> _Task details_: From the records below, transcribe exactly the lines that begin at the line with "832 and 840." and end at the line with "rows. Rows 0-7", both included.

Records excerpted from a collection
──────────────────────────────

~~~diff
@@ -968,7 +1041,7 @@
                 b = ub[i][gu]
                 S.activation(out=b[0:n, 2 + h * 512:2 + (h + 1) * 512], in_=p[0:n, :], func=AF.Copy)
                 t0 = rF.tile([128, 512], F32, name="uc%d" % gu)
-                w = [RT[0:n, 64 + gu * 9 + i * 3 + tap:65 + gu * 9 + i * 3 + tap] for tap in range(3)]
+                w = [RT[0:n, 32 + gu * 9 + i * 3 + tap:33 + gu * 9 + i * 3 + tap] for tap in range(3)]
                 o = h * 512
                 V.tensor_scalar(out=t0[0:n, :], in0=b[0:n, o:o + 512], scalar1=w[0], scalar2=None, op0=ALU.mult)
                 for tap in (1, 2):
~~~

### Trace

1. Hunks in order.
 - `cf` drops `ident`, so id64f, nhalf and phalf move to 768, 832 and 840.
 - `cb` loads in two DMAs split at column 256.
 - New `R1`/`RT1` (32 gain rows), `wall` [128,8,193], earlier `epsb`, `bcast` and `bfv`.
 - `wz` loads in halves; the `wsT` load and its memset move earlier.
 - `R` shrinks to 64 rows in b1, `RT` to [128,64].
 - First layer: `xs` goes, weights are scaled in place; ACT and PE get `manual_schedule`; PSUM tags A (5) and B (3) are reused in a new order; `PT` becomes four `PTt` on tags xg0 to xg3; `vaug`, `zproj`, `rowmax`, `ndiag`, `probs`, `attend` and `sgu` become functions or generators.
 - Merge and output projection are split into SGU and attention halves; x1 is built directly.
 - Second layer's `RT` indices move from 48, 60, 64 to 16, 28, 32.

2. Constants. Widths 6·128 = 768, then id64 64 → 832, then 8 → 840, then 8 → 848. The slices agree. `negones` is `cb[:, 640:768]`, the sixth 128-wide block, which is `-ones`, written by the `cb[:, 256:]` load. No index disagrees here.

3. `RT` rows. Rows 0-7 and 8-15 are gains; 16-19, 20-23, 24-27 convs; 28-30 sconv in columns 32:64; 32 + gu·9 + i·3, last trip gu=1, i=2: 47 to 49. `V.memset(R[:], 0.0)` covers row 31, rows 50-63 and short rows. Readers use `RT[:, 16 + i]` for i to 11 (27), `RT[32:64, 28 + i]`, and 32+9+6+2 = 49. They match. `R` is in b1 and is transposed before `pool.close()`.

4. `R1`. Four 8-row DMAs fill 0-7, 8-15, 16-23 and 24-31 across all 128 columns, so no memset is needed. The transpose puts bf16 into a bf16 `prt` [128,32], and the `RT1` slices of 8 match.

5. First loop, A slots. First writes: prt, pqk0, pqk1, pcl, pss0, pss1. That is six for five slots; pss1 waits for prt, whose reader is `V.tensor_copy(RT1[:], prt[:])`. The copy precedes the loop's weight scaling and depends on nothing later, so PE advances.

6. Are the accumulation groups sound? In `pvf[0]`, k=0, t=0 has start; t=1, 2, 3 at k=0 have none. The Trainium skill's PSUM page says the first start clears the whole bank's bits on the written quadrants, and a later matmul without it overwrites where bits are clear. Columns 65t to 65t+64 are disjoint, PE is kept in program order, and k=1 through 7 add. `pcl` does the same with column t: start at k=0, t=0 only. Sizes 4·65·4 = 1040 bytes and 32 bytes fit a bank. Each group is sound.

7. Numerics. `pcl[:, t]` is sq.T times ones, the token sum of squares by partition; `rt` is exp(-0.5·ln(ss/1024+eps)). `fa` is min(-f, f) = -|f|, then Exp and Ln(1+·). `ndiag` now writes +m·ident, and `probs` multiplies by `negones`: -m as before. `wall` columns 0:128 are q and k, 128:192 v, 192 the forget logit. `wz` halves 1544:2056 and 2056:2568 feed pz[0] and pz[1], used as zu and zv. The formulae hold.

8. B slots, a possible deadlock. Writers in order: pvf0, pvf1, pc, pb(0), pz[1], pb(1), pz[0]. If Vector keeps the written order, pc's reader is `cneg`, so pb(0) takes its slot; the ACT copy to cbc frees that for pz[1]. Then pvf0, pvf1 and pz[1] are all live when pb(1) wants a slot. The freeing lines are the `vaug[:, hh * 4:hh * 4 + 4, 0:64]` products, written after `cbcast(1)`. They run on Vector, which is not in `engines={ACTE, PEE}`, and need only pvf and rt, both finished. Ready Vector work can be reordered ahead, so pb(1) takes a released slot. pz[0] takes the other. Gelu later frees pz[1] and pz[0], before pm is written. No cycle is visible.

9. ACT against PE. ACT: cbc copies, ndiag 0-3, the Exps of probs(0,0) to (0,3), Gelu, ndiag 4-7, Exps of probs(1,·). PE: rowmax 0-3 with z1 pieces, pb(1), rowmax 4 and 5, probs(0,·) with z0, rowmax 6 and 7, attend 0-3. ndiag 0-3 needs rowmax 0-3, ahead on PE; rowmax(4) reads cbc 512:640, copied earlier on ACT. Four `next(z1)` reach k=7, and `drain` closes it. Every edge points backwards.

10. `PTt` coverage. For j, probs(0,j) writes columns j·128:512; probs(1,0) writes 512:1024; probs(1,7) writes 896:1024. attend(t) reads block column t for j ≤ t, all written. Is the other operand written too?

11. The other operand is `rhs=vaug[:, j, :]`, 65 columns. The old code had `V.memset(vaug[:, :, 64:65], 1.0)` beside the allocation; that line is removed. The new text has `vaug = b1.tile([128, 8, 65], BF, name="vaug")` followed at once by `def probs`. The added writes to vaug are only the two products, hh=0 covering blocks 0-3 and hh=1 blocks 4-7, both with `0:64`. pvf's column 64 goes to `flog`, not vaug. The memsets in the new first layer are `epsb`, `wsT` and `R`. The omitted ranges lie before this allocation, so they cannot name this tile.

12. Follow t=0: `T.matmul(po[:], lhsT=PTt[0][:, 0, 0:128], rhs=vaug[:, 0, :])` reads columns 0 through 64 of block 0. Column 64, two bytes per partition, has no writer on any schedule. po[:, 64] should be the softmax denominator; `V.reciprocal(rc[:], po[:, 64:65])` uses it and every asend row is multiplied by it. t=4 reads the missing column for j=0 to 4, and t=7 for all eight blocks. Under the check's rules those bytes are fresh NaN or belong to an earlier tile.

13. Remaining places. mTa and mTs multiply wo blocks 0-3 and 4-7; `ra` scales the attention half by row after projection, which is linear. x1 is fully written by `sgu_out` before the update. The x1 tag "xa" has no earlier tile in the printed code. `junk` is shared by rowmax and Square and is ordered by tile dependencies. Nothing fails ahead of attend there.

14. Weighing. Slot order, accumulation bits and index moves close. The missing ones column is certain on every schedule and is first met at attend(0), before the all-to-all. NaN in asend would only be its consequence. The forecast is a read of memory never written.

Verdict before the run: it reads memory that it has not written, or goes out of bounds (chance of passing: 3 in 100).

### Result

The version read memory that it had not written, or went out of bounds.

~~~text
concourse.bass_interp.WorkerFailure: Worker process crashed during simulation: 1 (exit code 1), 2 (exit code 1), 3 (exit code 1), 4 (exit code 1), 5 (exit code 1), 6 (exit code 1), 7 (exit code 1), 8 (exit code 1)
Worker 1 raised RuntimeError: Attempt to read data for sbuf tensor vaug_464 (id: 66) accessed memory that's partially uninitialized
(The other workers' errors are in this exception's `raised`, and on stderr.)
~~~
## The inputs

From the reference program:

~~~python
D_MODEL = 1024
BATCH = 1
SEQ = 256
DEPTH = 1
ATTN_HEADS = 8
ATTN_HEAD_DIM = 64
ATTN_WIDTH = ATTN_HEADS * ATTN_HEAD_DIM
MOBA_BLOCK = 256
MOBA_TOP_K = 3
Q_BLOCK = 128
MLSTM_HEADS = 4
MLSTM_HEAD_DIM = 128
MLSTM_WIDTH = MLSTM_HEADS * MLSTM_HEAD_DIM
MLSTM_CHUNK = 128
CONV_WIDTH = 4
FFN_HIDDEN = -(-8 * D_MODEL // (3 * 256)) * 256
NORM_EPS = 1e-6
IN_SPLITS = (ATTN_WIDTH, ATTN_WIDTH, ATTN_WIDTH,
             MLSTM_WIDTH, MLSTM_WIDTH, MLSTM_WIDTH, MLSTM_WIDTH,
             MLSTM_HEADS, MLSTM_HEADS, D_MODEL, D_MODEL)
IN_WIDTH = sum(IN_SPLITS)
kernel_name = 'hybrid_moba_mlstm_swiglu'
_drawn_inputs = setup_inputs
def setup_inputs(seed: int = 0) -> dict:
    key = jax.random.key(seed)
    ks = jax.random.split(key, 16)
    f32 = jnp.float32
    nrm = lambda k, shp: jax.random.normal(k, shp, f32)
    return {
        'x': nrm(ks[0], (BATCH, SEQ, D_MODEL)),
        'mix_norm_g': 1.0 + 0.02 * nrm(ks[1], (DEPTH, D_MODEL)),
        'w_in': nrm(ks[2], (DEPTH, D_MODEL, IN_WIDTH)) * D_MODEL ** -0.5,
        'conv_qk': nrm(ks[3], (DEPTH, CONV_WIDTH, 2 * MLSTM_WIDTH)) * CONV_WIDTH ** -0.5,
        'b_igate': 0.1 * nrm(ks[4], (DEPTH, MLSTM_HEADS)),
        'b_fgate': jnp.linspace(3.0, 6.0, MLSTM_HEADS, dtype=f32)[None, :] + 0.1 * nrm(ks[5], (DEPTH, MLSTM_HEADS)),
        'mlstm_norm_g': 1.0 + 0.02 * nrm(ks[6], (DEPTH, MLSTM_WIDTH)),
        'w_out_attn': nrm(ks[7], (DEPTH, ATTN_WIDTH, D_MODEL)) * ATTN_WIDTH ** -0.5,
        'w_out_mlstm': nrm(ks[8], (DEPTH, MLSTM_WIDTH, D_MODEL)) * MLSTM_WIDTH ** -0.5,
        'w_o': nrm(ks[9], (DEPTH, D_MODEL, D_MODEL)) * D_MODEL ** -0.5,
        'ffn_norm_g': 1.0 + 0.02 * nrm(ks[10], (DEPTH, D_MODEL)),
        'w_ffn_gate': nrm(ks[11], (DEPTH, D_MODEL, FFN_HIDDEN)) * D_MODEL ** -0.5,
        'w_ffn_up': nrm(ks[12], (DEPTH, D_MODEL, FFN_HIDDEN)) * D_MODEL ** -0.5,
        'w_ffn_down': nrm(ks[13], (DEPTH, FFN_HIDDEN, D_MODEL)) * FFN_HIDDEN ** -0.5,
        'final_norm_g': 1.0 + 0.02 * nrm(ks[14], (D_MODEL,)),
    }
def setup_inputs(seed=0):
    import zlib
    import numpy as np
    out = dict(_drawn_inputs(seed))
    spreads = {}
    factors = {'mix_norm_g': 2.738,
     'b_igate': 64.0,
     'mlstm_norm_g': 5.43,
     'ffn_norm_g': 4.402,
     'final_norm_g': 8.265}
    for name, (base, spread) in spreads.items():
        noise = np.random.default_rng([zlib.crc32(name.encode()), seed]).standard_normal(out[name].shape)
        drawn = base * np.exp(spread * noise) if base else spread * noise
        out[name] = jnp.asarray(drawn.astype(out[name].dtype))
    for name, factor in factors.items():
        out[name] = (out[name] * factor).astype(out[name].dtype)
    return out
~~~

──────────────────────────────

> _Final answer_:
 - `cf` drops `ident`, so id64f, nhalf and phalf move to 768, 832 and 840.
 - `cb` loads in two DMAs split at column 256.
 - New `R1`/`RT1` (32 gain rows), `wall` [128,8,193], earlier `epsb`, `bcast` and `bfv`.
 - `wz` loads in halves; the `wsT` load and its memset move earlier.
 - `R` shrinks to 64 rows in b1, `RT` to [128,64].
 - First layer: `xs` goes, weights are scaled in place; ACT and PE get `manual_schedule`; PSUM tags A (5) and B (3) are reused in a new order; `PT` becomes four `PTt` on tags xg0 to xg3; `vaug`, `zproj`, `rowmax`, `ndiag`, `probs`, `attend` and `sgu` become functions or generators.
 - Merge and output projection are split into SGU and attention halves; x1 is built directly.
 - Second layer's `RT` indices move from 48, 60, 64 to 16, 28, 32.

2. Constants. Widths 6·128 = 768, then id64 64 → 832, then 8 → 840, then 8 → 848. The slices agree. `negones` is `cb[:, 640:768]`, the sixth 128-wide block, which is `-ones`, written by the `cb[:, 256:]` load. No index disagrees here.

3. `RT` rows. Rows 0-7 and 8-15 are gains; 16-19, 20-23, 24-27 convs; 28-30 sconv in columns 32:64; 32 + gu·9 + i·3, last trip gu=1, i=2: 47 to 49. `V.memset(R[:], 0.0)` covers row 31, rows 50-63 and short rows. Readers use `RT[:, 16 + i]` for i to 11 (27), `RT[32:64, 28 + i]`, and 32+9+6+2 = 49. They match. `R` is in b1 and is transposed before `pool.close()`.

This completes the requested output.